Dataset records
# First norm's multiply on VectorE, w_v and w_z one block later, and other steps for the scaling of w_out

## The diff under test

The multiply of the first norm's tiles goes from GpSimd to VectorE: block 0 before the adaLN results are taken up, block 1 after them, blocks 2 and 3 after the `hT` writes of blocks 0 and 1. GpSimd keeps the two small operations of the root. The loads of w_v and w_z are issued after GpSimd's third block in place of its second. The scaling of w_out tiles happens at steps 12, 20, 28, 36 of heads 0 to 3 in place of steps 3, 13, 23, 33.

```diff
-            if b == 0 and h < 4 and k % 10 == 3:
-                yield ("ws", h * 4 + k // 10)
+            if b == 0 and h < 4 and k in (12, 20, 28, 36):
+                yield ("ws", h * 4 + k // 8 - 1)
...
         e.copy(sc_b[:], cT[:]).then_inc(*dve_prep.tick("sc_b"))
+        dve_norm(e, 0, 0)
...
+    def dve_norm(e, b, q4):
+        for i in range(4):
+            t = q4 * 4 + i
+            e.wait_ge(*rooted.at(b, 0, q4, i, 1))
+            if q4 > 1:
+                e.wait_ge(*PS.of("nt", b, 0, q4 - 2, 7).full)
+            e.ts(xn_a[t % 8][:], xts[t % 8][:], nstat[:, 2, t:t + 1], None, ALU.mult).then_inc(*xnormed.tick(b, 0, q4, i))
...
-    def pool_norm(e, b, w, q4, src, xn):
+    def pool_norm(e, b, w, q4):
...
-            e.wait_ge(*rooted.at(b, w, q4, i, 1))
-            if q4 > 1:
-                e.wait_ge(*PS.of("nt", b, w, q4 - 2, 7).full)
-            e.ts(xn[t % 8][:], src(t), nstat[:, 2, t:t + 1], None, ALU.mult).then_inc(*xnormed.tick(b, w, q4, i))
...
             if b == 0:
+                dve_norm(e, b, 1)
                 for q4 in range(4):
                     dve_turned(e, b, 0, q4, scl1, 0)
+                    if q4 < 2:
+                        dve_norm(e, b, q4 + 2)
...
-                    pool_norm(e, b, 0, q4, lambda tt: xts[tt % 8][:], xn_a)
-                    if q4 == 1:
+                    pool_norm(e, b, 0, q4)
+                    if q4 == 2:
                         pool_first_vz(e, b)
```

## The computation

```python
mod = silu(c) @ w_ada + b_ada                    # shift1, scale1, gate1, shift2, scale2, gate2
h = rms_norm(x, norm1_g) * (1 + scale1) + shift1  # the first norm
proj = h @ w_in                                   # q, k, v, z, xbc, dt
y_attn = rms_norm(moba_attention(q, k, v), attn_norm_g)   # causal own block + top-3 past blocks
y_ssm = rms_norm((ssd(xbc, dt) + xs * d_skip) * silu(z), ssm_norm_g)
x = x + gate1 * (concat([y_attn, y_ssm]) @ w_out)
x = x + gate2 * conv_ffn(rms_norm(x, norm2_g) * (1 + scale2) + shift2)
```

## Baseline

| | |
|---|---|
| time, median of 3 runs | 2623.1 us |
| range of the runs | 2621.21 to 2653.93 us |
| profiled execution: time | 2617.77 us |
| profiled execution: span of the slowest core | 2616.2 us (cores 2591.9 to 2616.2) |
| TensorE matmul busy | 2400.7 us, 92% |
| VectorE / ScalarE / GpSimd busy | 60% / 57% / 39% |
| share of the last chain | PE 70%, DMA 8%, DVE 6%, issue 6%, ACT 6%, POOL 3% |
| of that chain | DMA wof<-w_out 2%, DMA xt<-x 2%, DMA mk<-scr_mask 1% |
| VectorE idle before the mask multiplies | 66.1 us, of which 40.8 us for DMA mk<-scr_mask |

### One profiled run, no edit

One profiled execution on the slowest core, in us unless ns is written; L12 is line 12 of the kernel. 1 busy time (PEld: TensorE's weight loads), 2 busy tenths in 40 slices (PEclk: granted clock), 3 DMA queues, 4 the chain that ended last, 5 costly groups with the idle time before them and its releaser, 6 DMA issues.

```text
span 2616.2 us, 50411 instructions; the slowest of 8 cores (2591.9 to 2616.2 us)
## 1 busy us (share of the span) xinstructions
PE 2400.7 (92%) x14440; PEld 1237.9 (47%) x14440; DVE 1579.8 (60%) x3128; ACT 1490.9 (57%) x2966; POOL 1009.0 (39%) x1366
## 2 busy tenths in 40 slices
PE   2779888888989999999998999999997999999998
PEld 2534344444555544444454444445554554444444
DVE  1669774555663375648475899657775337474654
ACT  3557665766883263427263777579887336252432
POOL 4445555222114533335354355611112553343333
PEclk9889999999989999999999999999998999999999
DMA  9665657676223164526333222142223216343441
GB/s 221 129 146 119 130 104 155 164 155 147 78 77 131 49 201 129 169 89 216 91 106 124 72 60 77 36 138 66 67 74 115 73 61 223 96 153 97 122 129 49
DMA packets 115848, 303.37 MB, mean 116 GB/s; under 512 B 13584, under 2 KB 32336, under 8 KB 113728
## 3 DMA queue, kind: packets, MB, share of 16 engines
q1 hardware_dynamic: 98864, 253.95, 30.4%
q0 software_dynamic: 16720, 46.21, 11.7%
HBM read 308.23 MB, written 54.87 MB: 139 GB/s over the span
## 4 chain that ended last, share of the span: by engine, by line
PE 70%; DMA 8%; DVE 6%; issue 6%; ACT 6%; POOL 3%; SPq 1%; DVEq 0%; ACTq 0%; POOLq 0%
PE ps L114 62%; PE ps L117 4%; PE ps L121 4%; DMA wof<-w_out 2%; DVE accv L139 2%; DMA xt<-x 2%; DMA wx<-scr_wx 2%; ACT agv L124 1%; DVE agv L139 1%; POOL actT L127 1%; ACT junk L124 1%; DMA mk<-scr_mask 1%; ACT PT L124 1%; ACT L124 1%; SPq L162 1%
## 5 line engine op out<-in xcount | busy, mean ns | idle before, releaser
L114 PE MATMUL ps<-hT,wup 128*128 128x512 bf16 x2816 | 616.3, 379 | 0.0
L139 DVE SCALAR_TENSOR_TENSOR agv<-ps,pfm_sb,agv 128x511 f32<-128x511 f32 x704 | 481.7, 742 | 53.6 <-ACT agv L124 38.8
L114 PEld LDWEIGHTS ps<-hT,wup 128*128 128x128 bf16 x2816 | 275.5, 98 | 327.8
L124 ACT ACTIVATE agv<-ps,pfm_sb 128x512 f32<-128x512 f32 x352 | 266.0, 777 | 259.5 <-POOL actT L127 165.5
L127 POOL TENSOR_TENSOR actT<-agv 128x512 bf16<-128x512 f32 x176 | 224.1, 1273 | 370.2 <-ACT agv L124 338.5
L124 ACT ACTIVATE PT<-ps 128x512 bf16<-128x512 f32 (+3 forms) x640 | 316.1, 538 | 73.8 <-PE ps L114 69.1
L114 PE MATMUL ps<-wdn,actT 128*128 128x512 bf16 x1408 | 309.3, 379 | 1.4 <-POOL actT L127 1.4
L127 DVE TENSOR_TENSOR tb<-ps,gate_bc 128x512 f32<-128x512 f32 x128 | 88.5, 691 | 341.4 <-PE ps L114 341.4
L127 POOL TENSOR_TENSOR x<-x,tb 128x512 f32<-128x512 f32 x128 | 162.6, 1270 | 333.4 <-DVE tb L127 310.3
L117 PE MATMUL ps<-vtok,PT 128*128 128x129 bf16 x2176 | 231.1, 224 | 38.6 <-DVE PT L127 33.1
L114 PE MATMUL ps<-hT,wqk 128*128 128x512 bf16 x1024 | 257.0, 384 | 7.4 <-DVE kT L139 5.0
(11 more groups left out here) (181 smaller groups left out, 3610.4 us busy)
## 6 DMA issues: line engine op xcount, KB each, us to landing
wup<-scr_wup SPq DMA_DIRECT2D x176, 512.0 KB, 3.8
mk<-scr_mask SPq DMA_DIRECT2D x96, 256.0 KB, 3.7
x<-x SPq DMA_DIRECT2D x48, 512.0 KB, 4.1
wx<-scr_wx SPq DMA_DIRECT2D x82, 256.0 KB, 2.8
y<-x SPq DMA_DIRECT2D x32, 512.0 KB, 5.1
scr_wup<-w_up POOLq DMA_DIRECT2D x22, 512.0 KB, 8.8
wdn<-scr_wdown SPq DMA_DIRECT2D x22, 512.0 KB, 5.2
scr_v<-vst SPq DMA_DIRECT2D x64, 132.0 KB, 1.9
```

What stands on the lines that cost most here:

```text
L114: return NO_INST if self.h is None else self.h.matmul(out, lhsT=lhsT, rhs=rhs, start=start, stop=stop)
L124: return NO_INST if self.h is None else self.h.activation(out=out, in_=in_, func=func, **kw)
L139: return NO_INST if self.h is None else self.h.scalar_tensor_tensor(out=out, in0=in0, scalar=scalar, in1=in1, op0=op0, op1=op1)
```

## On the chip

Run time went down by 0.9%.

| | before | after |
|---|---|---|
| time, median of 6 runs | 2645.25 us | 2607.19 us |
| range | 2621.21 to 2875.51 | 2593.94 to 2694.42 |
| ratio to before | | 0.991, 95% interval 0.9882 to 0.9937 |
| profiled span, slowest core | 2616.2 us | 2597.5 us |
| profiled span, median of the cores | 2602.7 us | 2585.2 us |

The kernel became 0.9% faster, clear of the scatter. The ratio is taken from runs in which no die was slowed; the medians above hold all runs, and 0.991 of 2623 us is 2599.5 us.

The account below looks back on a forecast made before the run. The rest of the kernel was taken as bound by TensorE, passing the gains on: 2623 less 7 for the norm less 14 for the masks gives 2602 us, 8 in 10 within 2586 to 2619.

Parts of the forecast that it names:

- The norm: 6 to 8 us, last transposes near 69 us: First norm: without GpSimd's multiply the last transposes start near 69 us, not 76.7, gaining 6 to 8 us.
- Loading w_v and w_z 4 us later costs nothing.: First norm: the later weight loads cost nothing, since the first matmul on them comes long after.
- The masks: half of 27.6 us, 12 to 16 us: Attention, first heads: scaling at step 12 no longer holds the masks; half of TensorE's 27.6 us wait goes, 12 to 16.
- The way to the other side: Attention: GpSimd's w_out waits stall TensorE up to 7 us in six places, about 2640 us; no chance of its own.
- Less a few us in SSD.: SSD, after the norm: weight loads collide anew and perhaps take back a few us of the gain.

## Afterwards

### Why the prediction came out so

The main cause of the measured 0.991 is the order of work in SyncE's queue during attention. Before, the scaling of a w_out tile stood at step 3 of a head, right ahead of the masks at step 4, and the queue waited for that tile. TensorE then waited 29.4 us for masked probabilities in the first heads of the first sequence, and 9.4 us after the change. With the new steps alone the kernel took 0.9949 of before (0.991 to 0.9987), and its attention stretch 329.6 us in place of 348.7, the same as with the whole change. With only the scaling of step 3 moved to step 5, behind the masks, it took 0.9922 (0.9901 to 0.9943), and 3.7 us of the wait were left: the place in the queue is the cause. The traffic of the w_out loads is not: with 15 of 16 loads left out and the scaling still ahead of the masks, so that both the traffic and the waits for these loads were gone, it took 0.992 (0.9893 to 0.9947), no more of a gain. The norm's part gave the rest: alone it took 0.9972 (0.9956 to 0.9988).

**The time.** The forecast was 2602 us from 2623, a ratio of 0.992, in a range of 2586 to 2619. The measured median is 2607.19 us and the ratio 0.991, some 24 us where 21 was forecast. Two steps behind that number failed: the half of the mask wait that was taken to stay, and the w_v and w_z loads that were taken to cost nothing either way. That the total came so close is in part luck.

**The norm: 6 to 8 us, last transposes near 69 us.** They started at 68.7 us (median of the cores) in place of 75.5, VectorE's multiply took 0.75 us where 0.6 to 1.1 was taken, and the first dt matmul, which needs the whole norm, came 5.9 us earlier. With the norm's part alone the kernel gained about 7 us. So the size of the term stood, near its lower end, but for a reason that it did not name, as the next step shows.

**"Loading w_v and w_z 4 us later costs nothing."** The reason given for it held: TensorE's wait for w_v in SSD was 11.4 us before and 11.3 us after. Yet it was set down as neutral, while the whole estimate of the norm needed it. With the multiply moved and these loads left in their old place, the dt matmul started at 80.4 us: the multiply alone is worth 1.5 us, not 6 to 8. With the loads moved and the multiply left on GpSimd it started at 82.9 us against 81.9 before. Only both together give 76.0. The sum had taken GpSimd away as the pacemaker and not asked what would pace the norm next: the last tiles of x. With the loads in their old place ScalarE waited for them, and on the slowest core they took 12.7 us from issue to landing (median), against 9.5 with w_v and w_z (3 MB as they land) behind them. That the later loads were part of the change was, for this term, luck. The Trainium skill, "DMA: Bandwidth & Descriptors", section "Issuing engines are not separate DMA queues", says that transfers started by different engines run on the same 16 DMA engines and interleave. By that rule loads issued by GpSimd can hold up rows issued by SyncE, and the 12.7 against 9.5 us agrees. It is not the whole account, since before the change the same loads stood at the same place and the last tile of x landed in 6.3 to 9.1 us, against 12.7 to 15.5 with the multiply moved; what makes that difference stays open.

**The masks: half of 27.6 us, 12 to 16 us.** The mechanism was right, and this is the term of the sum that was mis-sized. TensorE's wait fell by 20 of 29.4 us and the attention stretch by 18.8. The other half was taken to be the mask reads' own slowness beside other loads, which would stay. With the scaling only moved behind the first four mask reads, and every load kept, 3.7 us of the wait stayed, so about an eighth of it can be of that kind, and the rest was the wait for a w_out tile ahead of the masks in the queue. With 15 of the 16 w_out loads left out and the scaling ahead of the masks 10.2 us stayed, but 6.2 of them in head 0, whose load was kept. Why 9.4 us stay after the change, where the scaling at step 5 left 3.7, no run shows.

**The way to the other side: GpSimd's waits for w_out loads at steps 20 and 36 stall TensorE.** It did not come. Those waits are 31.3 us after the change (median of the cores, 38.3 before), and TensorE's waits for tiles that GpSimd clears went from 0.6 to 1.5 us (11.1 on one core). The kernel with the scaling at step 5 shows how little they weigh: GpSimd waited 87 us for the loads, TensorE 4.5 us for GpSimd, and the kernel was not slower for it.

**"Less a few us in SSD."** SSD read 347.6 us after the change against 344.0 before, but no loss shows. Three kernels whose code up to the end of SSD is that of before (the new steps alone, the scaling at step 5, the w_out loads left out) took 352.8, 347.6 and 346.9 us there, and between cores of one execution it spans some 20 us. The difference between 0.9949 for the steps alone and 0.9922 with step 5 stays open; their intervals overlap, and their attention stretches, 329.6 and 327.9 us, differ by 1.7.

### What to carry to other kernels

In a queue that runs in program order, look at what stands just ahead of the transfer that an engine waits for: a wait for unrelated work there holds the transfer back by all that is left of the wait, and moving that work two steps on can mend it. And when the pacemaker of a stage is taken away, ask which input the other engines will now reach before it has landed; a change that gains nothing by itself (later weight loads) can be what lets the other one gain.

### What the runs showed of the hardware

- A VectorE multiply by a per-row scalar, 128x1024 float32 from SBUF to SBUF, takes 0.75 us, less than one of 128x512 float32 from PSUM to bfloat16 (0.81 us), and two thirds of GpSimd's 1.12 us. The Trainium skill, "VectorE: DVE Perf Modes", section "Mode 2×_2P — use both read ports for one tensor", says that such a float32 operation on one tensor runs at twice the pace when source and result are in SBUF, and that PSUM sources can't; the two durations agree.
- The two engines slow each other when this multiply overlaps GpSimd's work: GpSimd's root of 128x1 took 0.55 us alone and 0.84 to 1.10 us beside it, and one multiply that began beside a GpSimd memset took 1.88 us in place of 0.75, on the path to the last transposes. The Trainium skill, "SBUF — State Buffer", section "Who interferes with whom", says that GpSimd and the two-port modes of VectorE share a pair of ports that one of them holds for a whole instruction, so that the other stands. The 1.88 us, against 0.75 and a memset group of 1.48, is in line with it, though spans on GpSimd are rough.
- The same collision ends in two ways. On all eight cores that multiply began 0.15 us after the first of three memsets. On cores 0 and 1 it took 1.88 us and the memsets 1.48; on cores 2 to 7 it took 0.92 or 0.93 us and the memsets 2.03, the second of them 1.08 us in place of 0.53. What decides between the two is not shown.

• _What the task asks_: Copy every line above that includes the string "groups".

• _Solution for this task_:
One profiled execution on the slowest core, in us unless ns is written; L12 is line 12 of the kernel. 1 busy time (PEld: TensorE's weight loads), 2 busy tenths in 40 slices (PEclk: granted clock), 3 DMA queues, 4 the chain that ended last, 5 costly groups with the idle time before them and its releaser, 6 DMA issues.
(11 more groups left out here) (181 smaller groups left out, 3610.4 us busy)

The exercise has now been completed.